***** Records supplied
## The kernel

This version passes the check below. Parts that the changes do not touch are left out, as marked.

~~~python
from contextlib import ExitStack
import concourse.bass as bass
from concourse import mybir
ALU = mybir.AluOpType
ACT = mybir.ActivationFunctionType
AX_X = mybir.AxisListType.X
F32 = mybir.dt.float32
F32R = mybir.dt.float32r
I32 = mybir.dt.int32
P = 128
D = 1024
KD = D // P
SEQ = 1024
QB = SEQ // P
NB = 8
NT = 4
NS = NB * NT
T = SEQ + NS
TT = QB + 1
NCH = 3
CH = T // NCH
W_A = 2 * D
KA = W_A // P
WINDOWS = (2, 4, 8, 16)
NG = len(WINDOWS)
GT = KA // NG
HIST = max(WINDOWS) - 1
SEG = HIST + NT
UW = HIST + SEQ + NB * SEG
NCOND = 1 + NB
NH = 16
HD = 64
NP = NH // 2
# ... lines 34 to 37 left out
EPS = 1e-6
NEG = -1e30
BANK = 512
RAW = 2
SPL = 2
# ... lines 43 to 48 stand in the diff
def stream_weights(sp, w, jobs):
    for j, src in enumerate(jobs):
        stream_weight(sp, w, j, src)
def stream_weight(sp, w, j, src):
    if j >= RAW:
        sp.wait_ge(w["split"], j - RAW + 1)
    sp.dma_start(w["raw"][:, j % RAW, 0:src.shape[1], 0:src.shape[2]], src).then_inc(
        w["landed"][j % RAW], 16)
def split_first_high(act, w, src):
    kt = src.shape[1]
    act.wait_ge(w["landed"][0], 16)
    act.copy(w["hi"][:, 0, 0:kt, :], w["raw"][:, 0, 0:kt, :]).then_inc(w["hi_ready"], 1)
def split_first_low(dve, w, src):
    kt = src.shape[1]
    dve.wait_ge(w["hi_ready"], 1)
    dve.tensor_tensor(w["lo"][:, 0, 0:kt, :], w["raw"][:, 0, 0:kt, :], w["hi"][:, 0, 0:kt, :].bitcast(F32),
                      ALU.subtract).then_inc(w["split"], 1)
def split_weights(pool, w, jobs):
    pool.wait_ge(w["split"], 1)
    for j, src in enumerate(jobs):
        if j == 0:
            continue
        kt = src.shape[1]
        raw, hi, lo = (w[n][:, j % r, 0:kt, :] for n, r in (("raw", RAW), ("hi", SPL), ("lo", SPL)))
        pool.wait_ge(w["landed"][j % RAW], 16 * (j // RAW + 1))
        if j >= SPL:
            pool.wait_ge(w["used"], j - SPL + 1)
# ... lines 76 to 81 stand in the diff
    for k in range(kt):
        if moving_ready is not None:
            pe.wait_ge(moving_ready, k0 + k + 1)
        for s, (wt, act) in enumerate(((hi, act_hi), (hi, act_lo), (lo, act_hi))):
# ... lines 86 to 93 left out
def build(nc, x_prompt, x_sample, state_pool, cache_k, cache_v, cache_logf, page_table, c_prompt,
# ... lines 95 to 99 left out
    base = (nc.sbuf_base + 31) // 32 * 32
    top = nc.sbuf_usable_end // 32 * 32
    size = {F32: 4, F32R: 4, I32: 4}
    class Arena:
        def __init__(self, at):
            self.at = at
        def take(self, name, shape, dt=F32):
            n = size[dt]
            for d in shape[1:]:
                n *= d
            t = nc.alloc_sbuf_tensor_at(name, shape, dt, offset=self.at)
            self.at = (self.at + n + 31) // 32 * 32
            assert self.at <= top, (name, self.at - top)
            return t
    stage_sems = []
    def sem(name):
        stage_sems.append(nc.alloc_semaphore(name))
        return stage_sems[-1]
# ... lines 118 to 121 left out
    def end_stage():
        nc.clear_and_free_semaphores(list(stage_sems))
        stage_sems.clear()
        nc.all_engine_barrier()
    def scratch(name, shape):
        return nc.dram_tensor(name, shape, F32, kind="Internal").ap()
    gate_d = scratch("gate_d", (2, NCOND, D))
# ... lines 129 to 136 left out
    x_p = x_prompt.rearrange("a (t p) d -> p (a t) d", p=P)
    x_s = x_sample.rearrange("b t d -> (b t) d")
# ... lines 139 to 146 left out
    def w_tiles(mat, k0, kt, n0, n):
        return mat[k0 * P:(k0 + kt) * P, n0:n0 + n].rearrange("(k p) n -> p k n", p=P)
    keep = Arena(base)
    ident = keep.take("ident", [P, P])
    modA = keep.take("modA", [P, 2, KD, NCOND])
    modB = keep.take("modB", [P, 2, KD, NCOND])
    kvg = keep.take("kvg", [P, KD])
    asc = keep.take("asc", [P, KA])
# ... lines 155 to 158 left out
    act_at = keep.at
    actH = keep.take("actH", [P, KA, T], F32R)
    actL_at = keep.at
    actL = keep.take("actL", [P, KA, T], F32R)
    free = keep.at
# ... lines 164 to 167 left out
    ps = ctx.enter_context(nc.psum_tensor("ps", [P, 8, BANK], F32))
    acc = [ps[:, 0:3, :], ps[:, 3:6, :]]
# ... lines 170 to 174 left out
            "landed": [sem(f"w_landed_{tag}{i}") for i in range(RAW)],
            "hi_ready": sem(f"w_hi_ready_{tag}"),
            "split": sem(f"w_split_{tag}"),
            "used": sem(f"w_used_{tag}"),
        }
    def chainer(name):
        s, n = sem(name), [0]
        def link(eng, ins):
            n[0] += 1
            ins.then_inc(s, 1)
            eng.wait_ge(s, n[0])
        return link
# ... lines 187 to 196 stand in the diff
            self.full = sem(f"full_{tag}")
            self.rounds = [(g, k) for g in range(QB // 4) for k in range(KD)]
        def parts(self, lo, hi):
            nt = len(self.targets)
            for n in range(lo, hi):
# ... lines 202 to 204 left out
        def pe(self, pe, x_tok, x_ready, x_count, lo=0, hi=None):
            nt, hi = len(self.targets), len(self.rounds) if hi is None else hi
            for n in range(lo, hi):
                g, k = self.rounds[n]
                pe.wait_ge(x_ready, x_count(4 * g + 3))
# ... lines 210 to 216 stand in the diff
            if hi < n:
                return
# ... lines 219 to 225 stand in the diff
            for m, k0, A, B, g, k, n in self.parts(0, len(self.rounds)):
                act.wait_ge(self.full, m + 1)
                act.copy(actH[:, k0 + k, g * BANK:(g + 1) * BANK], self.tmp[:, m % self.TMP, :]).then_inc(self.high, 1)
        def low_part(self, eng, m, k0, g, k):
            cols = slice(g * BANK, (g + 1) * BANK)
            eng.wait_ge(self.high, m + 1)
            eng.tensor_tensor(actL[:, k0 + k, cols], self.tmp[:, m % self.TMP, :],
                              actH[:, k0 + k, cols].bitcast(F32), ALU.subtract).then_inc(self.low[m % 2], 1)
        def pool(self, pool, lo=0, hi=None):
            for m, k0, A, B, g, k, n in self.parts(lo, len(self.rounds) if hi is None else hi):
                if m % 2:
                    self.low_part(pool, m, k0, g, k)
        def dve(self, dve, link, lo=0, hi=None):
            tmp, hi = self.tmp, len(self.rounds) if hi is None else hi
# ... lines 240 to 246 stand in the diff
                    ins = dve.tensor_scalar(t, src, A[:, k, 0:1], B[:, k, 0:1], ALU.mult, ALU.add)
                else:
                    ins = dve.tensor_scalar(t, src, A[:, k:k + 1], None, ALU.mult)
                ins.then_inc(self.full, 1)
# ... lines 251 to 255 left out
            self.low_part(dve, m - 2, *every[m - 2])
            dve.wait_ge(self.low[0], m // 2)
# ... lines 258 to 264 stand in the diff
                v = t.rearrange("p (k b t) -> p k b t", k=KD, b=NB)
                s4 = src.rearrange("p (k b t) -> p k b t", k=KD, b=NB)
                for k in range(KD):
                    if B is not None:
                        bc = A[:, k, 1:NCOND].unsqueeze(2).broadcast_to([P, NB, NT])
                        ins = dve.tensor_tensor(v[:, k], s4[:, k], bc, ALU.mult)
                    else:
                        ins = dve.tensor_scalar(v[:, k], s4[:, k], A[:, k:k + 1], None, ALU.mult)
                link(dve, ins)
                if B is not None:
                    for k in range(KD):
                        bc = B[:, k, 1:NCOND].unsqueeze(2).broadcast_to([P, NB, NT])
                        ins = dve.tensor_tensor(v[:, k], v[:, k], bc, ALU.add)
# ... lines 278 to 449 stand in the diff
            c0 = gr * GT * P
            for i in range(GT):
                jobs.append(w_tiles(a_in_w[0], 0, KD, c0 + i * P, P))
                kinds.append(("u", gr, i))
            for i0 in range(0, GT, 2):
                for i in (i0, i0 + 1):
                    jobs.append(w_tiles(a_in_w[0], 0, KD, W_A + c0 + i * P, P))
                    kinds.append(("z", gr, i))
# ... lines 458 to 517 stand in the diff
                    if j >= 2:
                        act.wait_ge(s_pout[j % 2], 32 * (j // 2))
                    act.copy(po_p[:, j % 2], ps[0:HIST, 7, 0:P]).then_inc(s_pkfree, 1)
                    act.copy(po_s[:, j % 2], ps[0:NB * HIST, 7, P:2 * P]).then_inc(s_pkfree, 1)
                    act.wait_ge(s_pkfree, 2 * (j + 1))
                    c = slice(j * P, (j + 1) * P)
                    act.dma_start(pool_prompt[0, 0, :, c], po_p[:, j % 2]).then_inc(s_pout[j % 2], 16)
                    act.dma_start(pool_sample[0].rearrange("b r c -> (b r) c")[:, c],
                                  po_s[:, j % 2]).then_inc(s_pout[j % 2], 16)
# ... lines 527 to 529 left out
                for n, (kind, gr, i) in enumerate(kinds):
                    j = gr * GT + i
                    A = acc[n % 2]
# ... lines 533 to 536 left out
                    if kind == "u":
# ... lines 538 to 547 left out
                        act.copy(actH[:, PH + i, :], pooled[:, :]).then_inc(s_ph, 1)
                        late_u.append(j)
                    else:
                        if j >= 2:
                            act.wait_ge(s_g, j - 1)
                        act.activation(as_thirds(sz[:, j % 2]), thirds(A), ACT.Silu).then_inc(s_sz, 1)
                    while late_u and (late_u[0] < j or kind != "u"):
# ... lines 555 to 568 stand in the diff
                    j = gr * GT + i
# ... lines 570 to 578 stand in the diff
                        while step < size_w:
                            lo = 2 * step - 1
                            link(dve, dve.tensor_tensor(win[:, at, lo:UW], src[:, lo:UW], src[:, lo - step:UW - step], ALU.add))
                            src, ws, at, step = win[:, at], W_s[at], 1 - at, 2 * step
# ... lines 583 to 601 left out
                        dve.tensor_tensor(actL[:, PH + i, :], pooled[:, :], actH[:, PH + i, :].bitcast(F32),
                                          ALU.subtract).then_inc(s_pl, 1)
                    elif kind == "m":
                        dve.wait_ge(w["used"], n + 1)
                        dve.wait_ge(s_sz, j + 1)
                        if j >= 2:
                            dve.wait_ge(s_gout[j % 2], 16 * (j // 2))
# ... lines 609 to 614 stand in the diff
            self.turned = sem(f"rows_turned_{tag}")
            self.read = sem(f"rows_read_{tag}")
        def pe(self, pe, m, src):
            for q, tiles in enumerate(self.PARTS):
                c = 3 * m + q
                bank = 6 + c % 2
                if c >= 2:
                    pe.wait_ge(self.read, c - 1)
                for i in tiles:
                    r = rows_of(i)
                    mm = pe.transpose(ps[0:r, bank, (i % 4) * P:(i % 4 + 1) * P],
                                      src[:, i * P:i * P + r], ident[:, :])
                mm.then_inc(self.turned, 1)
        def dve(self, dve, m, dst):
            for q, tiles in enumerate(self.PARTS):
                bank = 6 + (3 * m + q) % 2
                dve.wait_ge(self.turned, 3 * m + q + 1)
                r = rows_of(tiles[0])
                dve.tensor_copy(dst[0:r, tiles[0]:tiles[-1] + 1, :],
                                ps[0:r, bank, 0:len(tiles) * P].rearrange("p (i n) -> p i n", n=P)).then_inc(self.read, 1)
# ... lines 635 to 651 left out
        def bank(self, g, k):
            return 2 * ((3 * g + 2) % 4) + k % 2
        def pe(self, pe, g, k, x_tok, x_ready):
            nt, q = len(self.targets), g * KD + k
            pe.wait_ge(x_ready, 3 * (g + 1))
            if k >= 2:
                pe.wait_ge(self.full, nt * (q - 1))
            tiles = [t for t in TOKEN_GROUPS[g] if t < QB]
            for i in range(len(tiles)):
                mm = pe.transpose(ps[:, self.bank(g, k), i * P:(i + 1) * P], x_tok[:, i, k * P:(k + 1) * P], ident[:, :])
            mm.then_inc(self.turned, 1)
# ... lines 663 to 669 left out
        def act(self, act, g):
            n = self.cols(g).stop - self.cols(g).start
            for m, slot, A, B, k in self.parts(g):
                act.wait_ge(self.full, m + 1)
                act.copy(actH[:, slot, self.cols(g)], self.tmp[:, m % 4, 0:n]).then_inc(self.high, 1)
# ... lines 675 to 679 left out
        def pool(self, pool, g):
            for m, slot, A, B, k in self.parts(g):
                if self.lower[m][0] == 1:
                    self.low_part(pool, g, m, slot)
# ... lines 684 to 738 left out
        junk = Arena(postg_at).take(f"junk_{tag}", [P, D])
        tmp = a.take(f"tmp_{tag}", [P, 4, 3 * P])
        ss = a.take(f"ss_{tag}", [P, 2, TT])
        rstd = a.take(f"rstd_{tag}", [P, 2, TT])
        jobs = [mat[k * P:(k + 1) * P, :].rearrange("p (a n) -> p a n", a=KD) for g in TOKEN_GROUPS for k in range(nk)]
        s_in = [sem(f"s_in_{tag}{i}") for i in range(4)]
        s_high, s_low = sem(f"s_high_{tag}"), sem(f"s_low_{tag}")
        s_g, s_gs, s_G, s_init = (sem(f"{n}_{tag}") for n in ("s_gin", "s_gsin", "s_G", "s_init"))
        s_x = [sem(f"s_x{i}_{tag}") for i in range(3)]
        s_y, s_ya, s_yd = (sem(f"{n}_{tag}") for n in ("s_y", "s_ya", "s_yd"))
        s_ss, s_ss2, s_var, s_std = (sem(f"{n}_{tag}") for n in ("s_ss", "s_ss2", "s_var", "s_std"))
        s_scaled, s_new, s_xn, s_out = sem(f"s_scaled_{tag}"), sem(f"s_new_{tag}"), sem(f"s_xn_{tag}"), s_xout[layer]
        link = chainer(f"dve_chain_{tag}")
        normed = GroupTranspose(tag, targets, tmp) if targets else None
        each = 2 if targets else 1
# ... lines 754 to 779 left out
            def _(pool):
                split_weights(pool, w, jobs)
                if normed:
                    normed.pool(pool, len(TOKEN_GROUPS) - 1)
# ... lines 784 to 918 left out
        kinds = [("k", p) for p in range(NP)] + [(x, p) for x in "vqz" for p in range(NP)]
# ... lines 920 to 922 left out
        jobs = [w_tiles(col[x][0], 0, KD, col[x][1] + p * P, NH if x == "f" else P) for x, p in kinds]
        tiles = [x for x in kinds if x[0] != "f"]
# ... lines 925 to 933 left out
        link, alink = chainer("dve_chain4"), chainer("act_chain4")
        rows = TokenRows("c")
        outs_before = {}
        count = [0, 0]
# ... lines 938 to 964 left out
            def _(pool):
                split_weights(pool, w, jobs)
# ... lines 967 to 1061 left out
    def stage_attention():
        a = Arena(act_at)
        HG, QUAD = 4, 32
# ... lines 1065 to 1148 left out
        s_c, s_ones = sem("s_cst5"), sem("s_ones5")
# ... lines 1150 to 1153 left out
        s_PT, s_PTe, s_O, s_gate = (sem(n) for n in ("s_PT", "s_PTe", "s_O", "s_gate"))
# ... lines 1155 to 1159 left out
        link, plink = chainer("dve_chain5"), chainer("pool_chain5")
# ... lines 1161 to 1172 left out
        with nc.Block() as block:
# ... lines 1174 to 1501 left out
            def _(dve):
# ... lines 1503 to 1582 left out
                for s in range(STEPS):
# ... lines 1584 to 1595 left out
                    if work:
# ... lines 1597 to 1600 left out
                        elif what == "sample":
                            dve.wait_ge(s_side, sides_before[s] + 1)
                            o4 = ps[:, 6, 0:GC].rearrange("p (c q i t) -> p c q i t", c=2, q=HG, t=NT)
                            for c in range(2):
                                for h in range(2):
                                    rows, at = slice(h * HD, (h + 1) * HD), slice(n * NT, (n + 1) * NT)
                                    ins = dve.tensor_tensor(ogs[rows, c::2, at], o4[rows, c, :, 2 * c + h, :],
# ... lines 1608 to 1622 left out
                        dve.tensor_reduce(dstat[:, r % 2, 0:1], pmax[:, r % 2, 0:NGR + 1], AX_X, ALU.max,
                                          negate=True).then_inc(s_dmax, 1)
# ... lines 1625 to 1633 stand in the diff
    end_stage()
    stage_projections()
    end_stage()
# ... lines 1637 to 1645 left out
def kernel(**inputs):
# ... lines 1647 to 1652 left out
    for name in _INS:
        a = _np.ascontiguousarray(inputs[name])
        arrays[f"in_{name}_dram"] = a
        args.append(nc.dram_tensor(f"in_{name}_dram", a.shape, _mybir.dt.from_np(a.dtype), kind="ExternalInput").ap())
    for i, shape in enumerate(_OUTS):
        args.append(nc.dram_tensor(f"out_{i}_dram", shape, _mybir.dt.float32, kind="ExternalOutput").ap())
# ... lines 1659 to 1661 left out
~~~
**********
◆ What you need to do ◆
Filter the entries above down to the lines that contain "rearrange".

◆ Exercise output ◆
    x_p = x_prompt.rearrange("a (t p) d -> p (a t) d", p=P)
    x_s = x_sample.rearrange("b t d -> (b t) d")
        return mat[k0 * P:(k0 + kt) * P, n0:n0 + n].rearrange("(k p) n -> p k n", p=P)
                v = t.rearrange("p (k b t) -> p k b t", k=KD, b=NB)
                s4 = src.rearrange("p (k b t) -> p k b t", k=KD, b=NB)
                    act.dma_start(pool_sample[0].rearrange("b r c -> (b r) c")[:, c],
                                ps[0:r, bank, 0:len(tiles) * P].rearrange("p (i n) -> p i n", n=P)).then_inc(self.read, 1)
        jobs = [mat[k * P:(k + 1) * P, :].rearrange("p (a n) -> p a n", a=KD) for g in TOKEN_GROUPS for k in range(nk)]
                            o4 = ps[:, 6, 0:GC].rearrange("p (c q i t) -> p c q i t", c=2, q=HG, t=NT)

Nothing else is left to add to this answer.